*** Material to process ***

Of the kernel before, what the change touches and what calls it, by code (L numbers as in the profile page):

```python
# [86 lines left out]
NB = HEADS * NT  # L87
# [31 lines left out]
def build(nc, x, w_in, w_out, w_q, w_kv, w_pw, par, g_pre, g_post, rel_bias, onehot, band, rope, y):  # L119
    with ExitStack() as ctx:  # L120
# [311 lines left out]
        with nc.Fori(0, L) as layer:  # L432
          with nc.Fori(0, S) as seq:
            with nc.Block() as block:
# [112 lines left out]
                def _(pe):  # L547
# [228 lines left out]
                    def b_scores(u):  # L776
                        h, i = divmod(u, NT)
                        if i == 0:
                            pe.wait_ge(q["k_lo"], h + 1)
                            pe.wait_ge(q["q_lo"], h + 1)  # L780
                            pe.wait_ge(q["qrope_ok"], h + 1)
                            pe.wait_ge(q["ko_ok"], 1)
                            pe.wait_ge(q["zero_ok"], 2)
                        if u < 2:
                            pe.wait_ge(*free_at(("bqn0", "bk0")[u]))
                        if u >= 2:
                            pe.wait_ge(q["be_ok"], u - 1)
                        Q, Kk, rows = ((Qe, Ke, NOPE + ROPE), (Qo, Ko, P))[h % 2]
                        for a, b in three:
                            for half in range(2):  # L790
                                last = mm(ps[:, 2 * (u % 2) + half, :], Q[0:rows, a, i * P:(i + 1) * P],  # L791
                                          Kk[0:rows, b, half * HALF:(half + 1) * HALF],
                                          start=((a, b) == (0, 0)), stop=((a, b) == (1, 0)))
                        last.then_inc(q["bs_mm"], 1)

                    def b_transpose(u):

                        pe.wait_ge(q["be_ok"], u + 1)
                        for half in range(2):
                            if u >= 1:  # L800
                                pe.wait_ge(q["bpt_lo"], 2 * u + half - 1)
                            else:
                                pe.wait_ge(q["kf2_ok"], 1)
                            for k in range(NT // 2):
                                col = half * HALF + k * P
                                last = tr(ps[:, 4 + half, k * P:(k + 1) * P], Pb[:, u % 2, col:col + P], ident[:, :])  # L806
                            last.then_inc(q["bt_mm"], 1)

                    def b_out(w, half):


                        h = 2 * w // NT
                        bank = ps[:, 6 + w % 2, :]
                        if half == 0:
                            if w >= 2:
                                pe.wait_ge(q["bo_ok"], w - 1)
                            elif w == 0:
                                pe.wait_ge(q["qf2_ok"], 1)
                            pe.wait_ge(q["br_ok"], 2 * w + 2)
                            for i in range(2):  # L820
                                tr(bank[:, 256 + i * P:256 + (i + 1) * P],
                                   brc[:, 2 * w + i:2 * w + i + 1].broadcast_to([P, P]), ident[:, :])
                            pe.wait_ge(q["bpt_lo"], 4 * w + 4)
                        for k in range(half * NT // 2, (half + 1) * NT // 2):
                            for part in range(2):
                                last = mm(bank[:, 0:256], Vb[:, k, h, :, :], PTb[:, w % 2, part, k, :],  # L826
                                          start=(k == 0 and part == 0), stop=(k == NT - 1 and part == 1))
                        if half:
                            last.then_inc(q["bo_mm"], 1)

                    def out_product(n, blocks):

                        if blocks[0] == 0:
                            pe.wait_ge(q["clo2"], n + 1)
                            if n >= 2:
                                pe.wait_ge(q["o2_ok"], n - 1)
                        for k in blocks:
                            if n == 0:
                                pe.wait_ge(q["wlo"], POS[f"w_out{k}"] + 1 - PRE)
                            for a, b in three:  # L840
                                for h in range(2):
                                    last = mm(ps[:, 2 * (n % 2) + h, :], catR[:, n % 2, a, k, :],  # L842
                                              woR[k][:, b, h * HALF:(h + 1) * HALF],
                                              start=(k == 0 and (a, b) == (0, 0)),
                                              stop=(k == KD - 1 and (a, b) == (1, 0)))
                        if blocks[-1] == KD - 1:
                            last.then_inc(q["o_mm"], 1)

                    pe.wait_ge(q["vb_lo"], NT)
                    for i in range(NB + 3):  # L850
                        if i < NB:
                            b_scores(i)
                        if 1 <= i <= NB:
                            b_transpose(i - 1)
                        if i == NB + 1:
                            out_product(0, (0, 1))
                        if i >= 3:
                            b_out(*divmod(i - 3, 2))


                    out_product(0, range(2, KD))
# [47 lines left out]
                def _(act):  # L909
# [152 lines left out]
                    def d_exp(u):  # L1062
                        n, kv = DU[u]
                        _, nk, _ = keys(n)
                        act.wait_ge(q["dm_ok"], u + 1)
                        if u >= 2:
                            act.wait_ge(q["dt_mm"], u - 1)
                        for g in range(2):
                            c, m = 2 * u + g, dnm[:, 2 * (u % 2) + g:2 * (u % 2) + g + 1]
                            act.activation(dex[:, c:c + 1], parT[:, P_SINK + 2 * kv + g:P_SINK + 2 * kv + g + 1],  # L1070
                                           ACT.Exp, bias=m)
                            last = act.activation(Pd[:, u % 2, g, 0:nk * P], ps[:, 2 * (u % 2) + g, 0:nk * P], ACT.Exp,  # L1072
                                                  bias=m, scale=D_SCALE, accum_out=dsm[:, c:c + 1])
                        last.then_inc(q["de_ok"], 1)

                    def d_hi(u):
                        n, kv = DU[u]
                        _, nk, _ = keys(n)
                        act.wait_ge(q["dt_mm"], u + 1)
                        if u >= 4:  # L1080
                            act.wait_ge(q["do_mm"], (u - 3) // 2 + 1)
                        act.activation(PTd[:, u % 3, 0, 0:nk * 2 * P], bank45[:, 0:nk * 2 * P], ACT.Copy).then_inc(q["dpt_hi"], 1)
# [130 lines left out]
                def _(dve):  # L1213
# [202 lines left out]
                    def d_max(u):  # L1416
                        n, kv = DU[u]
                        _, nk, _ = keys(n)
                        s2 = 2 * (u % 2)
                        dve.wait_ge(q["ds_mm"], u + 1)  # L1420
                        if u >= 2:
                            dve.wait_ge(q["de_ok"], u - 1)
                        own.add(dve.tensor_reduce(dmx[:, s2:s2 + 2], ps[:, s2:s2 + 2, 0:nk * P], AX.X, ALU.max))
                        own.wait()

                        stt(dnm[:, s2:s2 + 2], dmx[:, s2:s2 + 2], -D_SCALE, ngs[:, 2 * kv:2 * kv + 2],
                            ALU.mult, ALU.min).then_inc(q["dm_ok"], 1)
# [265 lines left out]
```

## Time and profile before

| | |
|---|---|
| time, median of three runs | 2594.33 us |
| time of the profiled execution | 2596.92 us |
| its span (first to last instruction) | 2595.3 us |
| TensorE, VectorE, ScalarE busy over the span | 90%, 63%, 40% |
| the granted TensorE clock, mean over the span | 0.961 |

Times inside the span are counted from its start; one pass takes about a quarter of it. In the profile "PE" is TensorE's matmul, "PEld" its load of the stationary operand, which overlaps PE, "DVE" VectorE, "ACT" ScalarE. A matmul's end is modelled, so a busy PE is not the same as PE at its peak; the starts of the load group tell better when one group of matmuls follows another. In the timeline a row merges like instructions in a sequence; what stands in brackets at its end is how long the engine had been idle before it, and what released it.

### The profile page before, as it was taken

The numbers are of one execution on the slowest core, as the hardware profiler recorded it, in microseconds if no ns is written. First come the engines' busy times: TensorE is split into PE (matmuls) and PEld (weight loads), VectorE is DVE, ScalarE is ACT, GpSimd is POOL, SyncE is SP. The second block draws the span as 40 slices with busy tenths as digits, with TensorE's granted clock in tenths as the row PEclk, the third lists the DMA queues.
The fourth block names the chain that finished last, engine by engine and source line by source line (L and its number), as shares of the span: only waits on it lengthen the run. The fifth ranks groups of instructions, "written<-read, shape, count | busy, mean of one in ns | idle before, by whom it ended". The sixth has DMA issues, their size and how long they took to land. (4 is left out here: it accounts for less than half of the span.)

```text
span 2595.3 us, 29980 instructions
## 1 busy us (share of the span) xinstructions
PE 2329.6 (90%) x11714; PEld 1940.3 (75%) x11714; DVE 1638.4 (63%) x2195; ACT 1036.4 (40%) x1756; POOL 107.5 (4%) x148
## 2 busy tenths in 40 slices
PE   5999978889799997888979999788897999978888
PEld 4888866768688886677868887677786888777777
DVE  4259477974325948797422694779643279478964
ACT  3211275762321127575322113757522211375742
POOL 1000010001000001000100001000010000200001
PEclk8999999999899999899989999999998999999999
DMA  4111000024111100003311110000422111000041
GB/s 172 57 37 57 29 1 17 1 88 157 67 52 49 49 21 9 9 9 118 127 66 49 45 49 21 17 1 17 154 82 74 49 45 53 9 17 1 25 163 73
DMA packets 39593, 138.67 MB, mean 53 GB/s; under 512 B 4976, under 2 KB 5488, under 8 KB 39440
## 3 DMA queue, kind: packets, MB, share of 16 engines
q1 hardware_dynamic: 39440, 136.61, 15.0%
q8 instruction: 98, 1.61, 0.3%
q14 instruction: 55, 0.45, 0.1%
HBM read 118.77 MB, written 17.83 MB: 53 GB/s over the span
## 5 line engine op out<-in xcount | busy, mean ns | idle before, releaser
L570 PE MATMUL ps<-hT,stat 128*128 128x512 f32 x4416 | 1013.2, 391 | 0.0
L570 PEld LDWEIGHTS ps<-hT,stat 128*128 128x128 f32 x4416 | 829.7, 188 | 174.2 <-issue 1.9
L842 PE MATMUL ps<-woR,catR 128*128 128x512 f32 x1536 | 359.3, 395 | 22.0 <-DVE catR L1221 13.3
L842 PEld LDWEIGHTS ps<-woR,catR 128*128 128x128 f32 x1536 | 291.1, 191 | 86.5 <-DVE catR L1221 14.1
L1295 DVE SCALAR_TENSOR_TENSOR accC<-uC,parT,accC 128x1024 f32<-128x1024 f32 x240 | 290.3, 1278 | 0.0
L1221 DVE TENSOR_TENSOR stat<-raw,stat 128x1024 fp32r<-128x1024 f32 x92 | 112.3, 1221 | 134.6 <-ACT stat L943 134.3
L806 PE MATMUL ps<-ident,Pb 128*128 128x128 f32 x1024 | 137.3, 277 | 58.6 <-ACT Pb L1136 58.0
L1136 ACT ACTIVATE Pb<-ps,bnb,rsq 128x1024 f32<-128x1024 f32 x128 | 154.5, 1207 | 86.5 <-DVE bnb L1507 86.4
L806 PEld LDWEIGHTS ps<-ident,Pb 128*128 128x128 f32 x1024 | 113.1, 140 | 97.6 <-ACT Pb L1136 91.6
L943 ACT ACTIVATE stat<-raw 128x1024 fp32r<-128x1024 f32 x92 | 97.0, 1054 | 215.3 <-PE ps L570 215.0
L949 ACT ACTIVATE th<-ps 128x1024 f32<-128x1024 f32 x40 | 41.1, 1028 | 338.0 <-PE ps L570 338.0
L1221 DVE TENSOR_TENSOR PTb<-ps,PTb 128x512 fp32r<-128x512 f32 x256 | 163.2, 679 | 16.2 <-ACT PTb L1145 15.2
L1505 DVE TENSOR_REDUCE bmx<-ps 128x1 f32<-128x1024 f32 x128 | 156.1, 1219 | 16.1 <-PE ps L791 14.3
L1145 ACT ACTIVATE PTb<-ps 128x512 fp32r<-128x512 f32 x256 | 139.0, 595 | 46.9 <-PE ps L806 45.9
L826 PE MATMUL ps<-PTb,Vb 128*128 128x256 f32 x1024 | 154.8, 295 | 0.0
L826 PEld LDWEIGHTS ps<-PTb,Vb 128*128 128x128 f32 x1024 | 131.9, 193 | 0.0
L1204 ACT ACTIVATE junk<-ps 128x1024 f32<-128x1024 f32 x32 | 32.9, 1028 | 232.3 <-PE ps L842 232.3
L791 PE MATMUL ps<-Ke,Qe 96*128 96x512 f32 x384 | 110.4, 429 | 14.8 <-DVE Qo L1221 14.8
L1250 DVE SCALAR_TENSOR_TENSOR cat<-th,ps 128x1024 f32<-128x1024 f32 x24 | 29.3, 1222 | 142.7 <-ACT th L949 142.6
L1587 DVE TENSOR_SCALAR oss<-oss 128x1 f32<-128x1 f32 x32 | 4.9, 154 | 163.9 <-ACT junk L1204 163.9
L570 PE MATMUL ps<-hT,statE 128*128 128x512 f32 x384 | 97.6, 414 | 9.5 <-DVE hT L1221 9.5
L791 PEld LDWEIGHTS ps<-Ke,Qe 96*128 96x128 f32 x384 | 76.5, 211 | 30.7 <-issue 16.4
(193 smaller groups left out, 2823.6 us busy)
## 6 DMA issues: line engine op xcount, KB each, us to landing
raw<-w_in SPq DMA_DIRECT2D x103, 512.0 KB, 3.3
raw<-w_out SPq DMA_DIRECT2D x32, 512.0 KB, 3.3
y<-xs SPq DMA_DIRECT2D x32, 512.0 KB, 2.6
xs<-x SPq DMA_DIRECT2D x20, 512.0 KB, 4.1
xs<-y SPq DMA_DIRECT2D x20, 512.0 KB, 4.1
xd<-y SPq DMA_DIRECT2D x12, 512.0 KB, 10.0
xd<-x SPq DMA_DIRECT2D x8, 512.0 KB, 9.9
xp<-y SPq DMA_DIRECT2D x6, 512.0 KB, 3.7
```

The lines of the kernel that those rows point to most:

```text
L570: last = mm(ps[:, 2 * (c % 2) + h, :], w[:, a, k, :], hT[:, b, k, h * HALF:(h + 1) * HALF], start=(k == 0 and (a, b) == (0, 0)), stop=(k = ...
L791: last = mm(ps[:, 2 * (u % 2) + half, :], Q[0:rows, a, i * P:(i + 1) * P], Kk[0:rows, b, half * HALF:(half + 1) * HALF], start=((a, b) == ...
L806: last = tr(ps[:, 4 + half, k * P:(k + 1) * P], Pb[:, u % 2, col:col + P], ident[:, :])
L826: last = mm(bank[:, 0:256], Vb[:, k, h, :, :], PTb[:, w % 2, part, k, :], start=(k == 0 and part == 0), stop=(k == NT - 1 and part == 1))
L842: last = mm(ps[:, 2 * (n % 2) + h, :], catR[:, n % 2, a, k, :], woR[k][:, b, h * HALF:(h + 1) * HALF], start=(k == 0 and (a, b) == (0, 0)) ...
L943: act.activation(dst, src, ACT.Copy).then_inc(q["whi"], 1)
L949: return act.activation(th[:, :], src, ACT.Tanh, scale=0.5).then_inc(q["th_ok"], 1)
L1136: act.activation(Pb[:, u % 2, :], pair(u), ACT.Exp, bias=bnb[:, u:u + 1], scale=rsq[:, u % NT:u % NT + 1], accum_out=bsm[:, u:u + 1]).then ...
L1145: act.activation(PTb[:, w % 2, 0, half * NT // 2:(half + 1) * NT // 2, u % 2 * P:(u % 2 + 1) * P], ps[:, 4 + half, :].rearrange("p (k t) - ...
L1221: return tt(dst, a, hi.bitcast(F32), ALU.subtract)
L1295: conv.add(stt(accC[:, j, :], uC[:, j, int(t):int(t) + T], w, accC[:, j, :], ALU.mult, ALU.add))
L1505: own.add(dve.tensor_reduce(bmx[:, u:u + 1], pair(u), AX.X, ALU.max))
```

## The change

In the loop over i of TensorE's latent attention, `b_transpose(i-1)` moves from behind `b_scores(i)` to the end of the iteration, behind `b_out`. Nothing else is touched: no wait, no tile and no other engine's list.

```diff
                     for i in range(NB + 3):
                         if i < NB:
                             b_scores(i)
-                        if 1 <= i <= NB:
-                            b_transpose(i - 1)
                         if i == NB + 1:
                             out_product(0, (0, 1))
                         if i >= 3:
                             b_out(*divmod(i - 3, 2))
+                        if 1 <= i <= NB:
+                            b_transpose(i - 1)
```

***

__Work instructions__. The total, and only the total: count the lines above that contain "Fori".

__Answer box__. 2